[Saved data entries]
[Start of section]

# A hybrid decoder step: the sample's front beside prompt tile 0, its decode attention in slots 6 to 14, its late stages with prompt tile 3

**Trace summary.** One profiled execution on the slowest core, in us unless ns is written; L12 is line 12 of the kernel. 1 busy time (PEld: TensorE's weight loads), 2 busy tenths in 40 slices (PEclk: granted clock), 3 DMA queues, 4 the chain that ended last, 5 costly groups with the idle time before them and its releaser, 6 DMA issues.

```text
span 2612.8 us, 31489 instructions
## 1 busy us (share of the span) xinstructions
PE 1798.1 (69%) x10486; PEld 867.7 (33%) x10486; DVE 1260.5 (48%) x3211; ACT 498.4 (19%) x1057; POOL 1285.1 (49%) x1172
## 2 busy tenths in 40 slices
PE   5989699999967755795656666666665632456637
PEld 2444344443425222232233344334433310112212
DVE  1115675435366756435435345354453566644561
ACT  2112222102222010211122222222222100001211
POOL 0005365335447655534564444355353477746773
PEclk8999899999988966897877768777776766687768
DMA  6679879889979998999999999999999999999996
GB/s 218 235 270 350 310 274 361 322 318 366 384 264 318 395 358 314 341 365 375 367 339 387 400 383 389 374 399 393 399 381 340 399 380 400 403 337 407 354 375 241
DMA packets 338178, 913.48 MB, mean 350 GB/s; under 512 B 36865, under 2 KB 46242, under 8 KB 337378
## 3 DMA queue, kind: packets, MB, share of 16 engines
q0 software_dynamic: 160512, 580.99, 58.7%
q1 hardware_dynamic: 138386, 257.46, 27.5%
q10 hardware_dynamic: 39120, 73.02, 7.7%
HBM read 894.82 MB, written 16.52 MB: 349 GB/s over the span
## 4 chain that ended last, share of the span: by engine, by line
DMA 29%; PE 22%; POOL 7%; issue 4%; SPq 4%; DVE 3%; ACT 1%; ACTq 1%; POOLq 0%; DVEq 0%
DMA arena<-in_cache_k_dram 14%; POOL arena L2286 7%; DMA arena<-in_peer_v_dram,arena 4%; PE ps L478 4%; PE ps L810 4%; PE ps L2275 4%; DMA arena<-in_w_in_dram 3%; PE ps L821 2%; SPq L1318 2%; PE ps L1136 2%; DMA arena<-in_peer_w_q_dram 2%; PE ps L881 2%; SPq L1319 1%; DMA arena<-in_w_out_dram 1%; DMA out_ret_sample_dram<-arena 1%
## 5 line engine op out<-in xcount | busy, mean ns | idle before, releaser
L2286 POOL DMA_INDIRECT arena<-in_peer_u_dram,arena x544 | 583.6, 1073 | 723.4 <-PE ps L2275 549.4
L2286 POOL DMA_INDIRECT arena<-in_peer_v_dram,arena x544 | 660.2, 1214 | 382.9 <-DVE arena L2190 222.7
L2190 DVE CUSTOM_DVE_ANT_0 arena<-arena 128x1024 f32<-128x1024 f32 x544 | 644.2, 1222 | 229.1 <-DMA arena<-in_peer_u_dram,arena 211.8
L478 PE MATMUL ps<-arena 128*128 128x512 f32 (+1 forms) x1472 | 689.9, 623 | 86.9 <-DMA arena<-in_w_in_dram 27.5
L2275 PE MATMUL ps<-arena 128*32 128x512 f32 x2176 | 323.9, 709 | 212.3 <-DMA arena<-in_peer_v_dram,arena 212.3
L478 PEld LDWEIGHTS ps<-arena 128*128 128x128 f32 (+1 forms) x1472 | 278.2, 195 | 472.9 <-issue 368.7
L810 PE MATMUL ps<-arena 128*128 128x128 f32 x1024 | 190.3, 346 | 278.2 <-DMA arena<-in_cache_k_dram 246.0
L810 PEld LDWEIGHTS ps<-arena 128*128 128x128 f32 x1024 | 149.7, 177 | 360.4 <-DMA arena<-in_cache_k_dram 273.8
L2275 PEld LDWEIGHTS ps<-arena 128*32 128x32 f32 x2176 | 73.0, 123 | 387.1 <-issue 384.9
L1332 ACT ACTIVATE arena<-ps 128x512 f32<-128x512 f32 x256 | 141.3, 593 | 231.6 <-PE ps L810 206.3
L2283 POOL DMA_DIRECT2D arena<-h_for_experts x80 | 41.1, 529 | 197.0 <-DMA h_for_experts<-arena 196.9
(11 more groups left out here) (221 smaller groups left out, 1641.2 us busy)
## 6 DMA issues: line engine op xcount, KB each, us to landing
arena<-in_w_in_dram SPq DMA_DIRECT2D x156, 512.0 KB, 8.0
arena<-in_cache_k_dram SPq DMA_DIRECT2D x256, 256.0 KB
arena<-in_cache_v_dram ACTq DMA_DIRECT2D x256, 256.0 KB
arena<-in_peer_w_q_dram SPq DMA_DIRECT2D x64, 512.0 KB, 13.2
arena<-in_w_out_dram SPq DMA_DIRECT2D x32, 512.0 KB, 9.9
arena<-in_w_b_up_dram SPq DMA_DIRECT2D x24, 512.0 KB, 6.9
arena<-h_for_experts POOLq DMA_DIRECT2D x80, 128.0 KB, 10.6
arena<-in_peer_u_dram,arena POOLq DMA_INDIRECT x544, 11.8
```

[End of section]
[Start of section]

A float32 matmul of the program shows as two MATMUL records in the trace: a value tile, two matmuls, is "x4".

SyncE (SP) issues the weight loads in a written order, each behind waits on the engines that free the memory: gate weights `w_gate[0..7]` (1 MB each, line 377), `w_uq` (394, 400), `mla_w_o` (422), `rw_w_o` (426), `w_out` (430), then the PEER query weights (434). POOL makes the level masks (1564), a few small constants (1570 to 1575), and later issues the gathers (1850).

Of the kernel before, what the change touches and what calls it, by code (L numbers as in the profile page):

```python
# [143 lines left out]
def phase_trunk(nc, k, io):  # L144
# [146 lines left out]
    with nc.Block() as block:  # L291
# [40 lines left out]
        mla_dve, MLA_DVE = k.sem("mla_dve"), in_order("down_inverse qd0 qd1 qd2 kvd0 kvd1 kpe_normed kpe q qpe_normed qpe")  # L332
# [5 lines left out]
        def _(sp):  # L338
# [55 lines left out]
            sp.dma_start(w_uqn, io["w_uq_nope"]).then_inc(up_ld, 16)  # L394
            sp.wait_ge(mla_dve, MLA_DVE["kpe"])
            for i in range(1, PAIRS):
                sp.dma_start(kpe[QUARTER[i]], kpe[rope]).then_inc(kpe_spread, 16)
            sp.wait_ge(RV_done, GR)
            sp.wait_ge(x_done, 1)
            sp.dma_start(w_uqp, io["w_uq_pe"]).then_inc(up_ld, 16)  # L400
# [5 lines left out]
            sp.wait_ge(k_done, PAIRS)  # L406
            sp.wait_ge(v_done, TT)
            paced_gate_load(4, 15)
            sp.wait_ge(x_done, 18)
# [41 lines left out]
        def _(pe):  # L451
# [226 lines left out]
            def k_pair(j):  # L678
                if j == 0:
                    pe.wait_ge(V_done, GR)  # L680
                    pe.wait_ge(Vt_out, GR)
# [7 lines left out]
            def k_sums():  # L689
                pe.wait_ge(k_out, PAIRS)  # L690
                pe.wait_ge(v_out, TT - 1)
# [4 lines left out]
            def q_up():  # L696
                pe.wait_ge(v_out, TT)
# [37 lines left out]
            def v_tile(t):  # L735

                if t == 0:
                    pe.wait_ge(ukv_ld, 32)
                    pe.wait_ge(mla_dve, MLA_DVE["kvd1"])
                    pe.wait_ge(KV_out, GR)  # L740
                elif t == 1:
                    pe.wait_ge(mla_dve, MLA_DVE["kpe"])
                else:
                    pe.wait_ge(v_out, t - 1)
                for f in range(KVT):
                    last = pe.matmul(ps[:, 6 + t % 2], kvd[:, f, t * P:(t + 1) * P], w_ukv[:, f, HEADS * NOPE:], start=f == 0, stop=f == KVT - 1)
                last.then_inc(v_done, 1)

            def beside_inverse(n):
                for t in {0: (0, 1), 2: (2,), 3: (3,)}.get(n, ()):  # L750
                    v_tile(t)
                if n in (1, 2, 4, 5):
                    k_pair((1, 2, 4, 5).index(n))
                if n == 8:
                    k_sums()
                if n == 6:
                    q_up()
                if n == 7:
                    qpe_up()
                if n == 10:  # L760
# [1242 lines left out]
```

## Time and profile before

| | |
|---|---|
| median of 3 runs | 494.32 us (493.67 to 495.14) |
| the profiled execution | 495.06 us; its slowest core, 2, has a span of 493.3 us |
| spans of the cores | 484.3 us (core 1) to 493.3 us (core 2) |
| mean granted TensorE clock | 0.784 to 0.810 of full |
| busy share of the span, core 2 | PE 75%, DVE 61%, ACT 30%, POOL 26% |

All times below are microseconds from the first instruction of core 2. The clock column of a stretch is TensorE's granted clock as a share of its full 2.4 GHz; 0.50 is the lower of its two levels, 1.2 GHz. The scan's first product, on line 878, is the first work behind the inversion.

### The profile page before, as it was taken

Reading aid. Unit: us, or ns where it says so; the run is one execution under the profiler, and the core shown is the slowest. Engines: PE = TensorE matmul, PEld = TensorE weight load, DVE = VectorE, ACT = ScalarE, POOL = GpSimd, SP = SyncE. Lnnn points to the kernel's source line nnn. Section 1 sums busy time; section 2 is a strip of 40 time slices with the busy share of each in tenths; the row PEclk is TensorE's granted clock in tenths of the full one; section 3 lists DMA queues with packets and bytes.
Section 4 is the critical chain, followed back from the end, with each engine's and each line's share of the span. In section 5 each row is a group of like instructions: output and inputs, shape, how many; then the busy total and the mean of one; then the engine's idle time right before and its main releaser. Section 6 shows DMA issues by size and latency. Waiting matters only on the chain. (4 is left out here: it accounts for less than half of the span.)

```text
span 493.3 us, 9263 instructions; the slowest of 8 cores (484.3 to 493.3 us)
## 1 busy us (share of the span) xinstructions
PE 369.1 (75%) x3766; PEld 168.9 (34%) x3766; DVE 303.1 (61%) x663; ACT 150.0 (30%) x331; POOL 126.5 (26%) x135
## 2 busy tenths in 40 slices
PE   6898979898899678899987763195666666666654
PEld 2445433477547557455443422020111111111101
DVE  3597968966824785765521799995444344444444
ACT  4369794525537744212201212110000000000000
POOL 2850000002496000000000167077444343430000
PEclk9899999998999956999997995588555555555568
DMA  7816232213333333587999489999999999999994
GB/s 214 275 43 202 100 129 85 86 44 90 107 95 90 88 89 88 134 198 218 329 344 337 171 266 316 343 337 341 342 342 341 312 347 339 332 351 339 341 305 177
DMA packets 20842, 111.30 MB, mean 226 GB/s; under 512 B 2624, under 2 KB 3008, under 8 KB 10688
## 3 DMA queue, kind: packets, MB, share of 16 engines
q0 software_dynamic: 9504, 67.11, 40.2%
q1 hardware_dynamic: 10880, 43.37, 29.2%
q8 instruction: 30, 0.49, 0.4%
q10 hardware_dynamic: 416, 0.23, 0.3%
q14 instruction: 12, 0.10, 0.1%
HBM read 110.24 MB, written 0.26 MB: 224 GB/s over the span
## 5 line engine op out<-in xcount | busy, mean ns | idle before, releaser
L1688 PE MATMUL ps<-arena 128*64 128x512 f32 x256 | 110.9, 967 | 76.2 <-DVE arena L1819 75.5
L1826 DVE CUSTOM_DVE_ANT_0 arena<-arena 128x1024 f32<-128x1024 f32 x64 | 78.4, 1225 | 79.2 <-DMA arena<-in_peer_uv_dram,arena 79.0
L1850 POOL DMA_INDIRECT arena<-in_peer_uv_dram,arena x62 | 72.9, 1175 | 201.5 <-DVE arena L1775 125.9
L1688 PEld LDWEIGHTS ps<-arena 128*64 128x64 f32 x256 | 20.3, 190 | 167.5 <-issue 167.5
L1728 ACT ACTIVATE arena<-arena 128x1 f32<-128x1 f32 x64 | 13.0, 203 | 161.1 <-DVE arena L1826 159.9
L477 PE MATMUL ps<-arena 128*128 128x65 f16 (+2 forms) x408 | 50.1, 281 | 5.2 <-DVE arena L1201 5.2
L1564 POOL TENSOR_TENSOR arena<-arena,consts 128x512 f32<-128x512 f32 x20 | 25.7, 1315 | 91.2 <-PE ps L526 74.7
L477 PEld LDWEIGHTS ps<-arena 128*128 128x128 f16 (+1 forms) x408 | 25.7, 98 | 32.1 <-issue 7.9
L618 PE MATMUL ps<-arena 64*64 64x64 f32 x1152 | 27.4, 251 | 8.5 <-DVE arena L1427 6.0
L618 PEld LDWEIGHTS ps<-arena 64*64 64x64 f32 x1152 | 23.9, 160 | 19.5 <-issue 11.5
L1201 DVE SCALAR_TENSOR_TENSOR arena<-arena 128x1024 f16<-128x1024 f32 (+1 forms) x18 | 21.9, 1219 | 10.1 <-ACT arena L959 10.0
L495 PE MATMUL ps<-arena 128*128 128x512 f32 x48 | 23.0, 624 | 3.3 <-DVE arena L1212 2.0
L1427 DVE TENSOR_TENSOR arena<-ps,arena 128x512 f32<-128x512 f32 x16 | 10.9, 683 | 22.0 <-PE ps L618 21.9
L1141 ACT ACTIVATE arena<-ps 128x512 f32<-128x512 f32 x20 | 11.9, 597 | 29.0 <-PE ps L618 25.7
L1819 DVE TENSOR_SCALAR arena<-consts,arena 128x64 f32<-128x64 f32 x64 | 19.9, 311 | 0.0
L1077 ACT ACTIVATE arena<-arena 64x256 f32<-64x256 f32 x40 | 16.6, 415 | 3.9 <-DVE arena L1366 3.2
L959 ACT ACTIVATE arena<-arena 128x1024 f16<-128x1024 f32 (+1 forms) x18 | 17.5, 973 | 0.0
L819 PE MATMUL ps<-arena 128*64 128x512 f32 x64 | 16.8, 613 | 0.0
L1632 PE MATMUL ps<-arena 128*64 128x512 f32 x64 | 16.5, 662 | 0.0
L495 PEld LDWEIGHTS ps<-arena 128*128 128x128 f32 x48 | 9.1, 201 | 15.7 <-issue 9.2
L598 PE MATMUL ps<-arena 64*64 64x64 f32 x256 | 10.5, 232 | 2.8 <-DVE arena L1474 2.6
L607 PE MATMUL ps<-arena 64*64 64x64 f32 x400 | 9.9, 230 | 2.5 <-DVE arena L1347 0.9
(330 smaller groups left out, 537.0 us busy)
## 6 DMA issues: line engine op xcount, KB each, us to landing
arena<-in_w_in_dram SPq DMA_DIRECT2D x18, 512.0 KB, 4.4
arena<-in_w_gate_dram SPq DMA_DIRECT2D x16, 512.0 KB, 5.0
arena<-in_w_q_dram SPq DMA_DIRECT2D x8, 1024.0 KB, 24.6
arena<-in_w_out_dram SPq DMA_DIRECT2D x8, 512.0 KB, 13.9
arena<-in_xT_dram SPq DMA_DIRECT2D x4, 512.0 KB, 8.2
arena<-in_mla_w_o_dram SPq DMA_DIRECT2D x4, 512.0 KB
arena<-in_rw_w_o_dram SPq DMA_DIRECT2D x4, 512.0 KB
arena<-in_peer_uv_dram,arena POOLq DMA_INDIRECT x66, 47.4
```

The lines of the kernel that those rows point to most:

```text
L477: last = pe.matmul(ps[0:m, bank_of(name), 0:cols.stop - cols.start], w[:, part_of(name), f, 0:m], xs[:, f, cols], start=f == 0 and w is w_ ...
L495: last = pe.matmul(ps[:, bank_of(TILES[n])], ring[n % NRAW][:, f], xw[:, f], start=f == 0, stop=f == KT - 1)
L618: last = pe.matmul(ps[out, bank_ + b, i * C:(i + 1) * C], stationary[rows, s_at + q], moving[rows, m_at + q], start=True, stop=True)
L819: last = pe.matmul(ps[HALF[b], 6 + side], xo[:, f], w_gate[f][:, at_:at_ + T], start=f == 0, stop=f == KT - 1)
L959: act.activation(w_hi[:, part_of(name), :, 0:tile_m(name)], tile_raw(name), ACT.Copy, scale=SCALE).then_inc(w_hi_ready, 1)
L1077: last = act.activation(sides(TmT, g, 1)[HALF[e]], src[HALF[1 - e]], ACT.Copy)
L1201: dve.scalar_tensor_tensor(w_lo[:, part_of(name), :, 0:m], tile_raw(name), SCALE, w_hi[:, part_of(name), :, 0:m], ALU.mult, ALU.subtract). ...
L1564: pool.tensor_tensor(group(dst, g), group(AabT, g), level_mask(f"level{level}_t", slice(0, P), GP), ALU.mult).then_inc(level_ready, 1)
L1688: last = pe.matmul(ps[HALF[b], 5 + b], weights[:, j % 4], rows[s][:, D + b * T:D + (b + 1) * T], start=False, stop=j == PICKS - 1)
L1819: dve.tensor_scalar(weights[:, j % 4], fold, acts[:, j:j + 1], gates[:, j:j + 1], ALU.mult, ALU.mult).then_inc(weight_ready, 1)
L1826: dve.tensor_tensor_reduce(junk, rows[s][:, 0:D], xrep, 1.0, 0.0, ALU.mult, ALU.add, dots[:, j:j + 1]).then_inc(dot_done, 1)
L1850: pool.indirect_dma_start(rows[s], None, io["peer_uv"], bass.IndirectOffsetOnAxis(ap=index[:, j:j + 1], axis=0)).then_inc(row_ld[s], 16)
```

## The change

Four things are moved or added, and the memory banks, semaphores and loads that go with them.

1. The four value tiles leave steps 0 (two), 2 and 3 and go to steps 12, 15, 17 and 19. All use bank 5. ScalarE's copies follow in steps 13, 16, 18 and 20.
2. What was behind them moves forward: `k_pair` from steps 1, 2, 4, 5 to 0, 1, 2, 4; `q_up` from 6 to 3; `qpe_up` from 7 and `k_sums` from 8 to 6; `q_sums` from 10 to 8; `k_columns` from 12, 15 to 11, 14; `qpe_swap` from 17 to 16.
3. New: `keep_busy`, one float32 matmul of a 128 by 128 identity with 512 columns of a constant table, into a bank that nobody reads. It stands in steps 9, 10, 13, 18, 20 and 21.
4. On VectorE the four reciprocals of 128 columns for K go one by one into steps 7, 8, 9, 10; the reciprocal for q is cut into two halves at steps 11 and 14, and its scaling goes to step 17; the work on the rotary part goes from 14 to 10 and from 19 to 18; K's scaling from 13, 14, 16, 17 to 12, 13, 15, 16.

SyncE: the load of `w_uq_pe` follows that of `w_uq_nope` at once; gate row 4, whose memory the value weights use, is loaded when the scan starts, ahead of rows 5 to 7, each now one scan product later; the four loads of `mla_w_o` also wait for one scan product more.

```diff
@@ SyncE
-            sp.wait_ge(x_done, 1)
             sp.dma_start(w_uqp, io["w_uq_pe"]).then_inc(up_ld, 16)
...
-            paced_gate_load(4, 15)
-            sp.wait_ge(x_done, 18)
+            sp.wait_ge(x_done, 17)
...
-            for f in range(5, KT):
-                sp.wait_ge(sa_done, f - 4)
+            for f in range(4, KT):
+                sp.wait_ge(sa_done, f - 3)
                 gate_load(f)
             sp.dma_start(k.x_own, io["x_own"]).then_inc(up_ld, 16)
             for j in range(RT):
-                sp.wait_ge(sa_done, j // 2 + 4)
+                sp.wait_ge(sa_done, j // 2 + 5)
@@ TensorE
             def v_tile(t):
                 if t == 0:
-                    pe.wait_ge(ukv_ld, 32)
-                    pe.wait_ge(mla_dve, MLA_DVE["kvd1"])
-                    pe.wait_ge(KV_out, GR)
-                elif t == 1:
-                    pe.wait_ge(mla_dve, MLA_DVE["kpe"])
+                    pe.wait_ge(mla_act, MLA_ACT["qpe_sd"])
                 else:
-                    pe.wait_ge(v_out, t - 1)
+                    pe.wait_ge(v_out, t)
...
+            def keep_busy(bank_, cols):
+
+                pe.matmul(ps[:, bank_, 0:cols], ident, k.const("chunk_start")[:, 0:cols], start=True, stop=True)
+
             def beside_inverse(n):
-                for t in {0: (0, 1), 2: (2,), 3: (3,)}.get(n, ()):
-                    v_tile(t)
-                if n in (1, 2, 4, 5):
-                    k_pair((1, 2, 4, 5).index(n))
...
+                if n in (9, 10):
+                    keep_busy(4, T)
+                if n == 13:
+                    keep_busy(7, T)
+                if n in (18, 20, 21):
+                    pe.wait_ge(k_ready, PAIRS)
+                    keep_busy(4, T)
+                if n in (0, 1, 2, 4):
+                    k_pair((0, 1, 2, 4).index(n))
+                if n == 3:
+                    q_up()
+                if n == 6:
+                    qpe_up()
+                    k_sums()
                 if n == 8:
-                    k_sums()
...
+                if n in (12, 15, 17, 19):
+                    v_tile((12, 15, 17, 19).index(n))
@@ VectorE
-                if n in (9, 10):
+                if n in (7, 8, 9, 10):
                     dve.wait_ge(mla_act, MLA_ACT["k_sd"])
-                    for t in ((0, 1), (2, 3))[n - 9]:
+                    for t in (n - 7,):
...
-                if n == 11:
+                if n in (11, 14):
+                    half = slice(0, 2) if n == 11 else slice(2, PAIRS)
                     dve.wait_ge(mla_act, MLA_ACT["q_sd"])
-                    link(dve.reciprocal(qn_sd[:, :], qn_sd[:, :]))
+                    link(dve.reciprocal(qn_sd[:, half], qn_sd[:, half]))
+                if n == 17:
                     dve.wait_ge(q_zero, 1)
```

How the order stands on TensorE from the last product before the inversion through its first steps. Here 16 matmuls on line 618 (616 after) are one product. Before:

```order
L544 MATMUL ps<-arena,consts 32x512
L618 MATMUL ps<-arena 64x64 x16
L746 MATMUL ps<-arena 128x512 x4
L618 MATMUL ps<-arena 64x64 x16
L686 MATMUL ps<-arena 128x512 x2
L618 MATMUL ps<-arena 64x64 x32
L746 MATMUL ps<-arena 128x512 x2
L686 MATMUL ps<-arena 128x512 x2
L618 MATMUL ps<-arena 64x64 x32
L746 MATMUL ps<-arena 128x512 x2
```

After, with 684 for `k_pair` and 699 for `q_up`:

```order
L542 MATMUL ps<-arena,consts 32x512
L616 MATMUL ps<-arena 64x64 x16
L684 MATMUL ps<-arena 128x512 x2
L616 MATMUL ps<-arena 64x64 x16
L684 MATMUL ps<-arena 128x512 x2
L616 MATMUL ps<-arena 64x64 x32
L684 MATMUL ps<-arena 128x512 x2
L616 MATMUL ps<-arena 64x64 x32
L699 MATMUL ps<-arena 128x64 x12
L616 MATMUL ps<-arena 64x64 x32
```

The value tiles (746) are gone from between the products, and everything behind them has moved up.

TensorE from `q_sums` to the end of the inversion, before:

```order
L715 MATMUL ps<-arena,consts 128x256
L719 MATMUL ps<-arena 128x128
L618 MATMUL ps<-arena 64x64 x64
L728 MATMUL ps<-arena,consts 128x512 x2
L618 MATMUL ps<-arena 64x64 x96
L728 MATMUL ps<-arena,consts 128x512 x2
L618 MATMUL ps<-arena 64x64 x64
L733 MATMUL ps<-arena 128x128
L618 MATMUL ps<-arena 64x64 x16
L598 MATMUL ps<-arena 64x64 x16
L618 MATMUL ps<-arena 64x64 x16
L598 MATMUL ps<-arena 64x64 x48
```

[End of section]

**INSTRUCTIONS TO FOLLOW**
Answer with a single number, the count of lines above that contain "VectorE".

**ANSWER TO THIS EXERCISE**
3